** Opening RECORDS TO USE block **

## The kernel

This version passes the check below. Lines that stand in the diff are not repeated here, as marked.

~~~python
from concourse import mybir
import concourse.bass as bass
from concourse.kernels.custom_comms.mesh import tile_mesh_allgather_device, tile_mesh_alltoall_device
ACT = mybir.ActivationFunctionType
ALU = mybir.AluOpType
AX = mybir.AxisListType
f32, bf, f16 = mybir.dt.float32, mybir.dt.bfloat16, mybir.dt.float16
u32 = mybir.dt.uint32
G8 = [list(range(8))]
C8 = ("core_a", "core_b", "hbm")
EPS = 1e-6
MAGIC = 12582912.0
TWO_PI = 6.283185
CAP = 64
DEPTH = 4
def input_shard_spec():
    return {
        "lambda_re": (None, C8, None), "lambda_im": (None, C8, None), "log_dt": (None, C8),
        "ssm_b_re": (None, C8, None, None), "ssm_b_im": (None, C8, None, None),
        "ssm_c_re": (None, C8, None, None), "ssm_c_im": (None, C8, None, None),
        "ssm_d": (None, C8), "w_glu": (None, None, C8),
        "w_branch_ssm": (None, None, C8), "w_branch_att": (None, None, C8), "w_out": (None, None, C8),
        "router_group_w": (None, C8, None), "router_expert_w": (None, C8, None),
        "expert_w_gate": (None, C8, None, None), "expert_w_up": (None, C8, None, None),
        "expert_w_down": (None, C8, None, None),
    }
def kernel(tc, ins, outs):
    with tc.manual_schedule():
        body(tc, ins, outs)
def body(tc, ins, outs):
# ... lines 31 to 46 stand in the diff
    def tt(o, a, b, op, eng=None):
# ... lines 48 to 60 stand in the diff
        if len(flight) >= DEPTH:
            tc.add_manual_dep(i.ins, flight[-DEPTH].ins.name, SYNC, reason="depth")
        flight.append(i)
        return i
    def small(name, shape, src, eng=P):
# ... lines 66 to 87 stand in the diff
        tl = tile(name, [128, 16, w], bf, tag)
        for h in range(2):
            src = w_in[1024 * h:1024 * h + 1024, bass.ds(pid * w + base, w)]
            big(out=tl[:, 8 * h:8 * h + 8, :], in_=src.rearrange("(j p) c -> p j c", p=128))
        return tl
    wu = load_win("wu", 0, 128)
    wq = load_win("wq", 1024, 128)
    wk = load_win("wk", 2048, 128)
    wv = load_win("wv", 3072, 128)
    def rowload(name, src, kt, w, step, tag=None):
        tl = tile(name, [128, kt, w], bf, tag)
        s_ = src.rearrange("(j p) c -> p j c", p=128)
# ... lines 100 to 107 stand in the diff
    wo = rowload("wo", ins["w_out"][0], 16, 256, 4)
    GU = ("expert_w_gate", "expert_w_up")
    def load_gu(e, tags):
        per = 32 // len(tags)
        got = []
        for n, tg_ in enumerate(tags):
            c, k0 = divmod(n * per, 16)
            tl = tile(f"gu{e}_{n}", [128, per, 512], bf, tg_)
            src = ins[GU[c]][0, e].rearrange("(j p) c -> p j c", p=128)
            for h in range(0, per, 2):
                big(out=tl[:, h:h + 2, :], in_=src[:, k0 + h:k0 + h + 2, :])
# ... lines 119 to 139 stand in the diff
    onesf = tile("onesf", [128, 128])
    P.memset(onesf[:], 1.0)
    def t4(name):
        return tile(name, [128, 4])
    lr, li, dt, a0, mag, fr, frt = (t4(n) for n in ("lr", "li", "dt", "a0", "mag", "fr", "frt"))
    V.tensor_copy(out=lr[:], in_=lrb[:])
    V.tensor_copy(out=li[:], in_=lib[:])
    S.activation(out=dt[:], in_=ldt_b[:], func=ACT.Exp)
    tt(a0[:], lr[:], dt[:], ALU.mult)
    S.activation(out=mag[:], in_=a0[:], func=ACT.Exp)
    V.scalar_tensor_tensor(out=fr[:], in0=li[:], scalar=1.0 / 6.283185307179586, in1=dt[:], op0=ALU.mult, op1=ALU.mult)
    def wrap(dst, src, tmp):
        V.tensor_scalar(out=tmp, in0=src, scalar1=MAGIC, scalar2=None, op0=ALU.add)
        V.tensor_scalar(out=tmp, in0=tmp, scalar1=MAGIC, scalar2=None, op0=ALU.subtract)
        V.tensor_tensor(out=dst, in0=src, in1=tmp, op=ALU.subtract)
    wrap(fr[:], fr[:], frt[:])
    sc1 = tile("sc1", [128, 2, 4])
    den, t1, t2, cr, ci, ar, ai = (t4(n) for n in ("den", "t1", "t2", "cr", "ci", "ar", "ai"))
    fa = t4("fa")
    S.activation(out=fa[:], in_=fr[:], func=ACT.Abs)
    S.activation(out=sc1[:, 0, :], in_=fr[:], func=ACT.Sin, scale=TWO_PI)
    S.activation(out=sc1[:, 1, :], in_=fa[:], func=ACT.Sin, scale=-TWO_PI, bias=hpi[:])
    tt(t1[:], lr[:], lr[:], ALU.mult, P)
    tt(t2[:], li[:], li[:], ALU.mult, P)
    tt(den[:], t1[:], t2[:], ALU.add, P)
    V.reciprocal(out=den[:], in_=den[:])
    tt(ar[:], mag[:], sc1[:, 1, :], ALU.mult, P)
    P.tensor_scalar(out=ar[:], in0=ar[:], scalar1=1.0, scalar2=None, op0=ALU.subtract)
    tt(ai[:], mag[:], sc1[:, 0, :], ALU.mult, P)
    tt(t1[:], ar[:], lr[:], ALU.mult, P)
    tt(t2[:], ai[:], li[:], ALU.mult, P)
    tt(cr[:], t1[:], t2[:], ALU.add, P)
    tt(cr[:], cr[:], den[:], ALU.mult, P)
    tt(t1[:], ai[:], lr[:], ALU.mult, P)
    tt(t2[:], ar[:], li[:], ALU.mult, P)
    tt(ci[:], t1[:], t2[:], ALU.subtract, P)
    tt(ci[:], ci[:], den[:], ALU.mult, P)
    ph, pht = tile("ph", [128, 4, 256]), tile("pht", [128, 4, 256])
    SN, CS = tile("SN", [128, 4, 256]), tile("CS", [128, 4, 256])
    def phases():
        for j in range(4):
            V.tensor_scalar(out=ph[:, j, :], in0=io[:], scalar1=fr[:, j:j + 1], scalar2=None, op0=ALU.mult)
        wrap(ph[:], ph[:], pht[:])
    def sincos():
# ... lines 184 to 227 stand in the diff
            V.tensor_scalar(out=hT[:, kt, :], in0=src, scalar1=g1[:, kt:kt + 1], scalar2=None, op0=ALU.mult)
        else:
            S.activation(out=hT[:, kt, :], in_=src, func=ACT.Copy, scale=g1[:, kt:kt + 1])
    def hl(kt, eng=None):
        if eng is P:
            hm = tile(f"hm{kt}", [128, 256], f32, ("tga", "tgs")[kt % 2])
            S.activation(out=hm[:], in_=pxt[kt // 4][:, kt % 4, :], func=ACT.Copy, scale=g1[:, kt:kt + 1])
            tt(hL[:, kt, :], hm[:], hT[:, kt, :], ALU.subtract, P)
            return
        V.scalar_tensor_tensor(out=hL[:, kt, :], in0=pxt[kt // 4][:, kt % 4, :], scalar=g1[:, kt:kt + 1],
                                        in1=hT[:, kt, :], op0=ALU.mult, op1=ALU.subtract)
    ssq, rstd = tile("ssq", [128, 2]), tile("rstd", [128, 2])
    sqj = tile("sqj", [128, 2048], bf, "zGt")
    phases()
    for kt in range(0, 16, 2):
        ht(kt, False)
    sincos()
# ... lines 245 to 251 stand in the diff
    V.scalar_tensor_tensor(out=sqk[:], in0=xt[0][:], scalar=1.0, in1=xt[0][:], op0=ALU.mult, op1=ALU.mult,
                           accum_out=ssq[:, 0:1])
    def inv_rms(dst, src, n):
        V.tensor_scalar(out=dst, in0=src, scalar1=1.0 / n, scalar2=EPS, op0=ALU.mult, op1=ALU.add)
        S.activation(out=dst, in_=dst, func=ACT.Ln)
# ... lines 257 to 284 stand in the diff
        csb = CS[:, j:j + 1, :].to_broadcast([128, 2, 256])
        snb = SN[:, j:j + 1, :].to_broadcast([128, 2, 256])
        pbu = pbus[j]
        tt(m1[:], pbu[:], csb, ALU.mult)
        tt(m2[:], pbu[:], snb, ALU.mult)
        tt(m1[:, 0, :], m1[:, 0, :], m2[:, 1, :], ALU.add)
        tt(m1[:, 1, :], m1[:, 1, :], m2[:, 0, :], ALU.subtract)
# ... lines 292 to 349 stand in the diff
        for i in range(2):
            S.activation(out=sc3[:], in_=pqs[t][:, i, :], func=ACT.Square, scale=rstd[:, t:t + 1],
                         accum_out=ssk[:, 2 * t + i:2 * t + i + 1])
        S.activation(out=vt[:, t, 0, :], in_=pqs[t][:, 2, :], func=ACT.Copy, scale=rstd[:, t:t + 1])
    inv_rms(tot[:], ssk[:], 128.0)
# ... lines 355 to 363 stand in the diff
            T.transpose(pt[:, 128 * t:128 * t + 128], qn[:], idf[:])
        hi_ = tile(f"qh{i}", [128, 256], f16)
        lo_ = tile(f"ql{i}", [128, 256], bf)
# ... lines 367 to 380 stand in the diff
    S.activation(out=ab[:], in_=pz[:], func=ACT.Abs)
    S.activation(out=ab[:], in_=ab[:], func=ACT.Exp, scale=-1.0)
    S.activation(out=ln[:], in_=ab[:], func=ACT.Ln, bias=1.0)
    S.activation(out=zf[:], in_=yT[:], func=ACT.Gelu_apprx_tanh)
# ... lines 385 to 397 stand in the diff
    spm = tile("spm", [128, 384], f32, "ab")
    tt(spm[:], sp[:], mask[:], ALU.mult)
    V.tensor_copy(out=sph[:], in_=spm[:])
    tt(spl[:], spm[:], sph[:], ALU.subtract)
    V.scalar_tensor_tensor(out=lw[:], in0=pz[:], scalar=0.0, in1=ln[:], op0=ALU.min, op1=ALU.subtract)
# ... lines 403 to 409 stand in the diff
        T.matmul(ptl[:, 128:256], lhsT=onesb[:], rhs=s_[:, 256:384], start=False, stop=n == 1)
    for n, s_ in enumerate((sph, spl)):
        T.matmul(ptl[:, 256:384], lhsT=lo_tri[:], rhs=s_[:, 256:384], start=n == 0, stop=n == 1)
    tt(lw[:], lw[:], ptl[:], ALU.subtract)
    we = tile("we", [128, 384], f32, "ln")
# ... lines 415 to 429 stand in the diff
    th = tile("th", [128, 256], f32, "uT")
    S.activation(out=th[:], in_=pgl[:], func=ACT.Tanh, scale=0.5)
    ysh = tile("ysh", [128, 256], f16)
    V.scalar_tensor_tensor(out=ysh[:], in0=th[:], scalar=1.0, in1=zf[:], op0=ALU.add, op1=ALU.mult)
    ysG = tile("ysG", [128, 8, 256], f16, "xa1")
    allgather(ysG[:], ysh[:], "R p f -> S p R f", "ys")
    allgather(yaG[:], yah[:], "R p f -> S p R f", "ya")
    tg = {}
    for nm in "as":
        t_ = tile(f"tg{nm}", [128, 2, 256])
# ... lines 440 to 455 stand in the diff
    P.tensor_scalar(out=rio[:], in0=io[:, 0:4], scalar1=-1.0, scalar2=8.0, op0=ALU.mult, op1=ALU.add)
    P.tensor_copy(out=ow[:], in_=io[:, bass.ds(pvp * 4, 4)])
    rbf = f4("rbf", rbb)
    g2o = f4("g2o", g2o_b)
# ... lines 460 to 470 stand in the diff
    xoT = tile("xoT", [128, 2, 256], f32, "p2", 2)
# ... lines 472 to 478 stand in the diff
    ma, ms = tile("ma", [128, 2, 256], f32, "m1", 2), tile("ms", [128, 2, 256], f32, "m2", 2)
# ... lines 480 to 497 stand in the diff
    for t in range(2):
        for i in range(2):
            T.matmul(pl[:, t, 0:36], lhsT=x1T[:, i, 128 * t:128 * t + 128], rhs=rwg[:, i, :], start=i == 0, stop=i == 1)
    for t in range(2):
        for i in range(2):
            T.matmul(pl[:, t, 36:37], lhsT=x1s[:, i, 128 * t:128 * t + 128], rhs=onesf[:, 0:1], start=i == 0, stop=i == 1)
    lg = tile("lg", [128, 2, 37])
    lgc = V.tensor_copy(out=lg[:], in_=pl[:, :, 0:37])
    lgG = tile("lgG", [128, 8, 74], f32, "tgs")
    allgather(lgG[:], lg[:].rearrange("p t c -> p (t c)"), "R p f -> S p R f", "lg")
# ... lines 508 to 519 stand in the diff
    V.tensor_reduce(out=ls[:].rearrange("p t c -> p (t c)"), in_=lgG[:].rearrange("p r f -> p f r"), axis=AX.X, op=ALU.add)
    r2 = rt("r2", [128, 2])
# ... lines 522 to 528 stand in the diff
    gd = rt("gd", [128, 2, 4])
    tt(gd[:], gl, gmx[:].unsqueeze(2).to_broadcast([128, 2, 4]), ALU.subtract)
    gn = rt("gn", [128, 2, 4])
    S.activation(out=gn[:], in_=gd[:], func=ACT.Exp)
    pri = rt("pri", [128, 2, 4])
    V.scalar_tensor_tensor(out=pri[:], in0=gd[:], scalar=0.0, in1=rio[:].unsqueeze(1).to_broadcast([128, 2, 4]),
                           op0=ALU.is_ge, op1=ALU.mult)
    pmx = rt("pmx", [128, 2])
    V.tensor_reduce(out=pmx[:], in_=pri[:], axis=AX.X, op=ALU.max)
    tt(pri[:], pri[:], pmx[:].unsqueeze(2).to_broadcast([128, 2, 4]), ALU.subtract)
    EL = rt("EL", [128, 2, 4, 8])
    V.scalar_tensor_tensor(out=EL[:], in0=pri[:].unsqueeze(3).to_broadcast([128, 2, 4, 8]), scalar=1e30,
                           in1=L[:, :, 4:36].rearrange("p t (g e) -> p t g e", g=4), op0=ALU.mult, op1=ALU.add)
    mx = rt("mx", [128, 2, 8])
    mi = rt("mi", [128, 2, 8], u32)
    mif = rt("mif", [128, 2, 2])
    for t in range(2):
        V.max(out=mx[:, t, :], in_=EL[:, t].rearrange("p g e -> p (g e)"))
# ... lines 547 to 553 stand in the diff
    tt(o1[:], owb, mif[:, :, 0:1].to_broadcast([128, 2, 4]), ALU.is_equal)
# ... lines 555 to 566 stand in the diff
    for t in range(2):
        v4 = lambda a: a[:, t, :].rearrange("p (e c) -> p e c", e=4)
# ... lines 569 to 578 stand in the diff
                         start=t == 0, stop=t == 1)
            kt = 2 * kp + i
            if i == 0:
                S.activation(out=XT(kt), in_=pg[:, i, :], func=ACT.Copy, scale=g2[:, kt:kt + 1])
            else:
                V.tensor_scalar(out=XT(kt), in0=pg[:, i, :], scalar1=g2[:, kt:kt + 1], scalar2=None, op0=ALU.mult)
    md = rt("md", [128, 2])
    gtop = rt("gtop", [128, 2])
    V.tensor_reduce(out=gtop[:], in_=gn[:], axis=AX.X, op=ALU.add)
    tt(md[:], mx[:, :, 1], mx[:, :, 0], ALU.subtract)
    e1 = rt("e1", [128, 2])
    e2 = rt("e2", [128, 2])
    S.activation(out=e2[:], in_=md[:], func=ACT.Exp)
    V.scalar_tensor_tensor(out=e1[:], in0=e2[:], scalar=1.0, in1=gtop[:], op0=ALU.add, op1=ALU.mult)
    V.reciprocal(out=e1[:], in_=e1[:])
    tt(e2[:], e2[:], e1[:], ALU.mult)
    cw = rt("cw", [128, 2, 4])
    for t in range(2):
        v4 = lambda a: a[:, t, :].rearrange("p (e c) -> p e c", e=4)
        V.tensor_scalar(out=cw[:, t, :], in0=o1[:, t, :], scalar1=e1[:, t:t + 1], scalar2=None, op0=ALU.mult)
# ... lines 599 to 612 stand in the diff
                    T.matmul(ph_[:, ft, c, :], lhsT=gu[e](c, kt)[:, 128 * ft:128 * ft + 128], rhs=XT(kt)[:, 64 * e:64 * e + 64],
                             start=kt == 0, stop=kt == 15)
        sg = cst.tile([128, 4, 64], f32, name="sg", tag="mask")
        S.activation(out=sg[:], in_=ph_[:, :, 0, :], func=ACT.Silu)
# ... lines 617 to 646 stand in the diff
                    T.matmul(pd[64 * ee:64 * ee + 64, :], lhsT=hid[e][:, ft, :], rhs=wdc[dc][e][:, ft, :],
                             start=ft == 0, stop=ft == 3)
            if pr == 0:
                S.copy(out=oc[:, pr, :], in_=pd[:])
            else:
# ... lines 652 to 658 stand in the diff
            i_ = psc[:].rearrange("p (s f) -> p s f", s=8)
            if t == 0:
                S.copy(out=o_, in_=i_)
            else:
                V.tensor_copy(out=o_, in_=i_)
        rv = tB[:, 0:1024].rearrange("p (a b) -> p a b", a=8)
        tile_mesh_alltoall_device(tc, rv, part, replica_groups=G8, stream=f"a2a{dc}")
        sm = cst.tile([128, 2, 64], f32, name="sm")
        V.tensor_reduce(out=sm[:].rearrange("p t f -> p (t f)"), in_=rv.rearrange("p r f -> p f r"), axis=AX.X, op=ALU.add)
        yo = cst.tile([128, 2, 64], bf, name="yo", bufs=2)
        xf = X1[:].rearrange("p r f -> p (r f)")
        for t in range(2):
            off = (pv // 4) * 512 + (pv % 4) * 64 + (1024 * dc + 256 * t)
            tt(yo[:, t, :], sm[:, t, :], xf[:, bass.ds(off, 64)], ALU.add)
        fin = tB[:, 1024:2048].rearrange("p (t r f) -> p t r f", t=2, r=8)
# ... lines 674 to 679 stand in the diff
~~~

** Closing RECORDS TO USE block **

● WHAT YOU NEED TO DO
Reproduce exactly, and with no other material, the lines between those holding "S.activation(out=dst, in_=dst, func=ACT.Ln)" and "# ... lines 355 to 363 stand in the diff", inclusive.

● EXERCISE ANSWER
        S.activation(out=dst, in_=dst, func=ACT.Ln)
# ... lines 257 to 284 stand in the diff
        csb = CS[:, j:j + 1, :].to_broadcast([128, 2, 256])
        snb = SN[:, j:j + 1, :].to_broadcast([128, 2, 256])
        pbu = pbus[j]
        tt(m1[:], pbu[:], csb, ALU.mult)
        tt(m2[:], pbu[:], snb, ALU.mult)
        tt(m1[:, 0, :], m1[:, 0, :], m2[:, 1, :], ALU.add)
        tt(m1[:, 1, :], m1[:, 1, :], m2[:, 0, :], ALU.subtract)
# ... lines 292 to 349 stand in the diff
        for i in range(2):
            S.activation(out=sc3[:], in_=pqs[t][:, i, :], func=ACT.Square, scale=rstd[:, t:t + 1],
                         accum_out=ssk[:, 2 * t + i:2 * t + i + 1])
        S.activation(out=vt[:, t, 0, :], in_=pqs[t][:, 2, :], func=ACT.Copy, scale=rstd[:, t:t + 1])
    inv_rms(tot[:], ssk[:], 128.0)
# ... lines 355 to 363 stand in the diff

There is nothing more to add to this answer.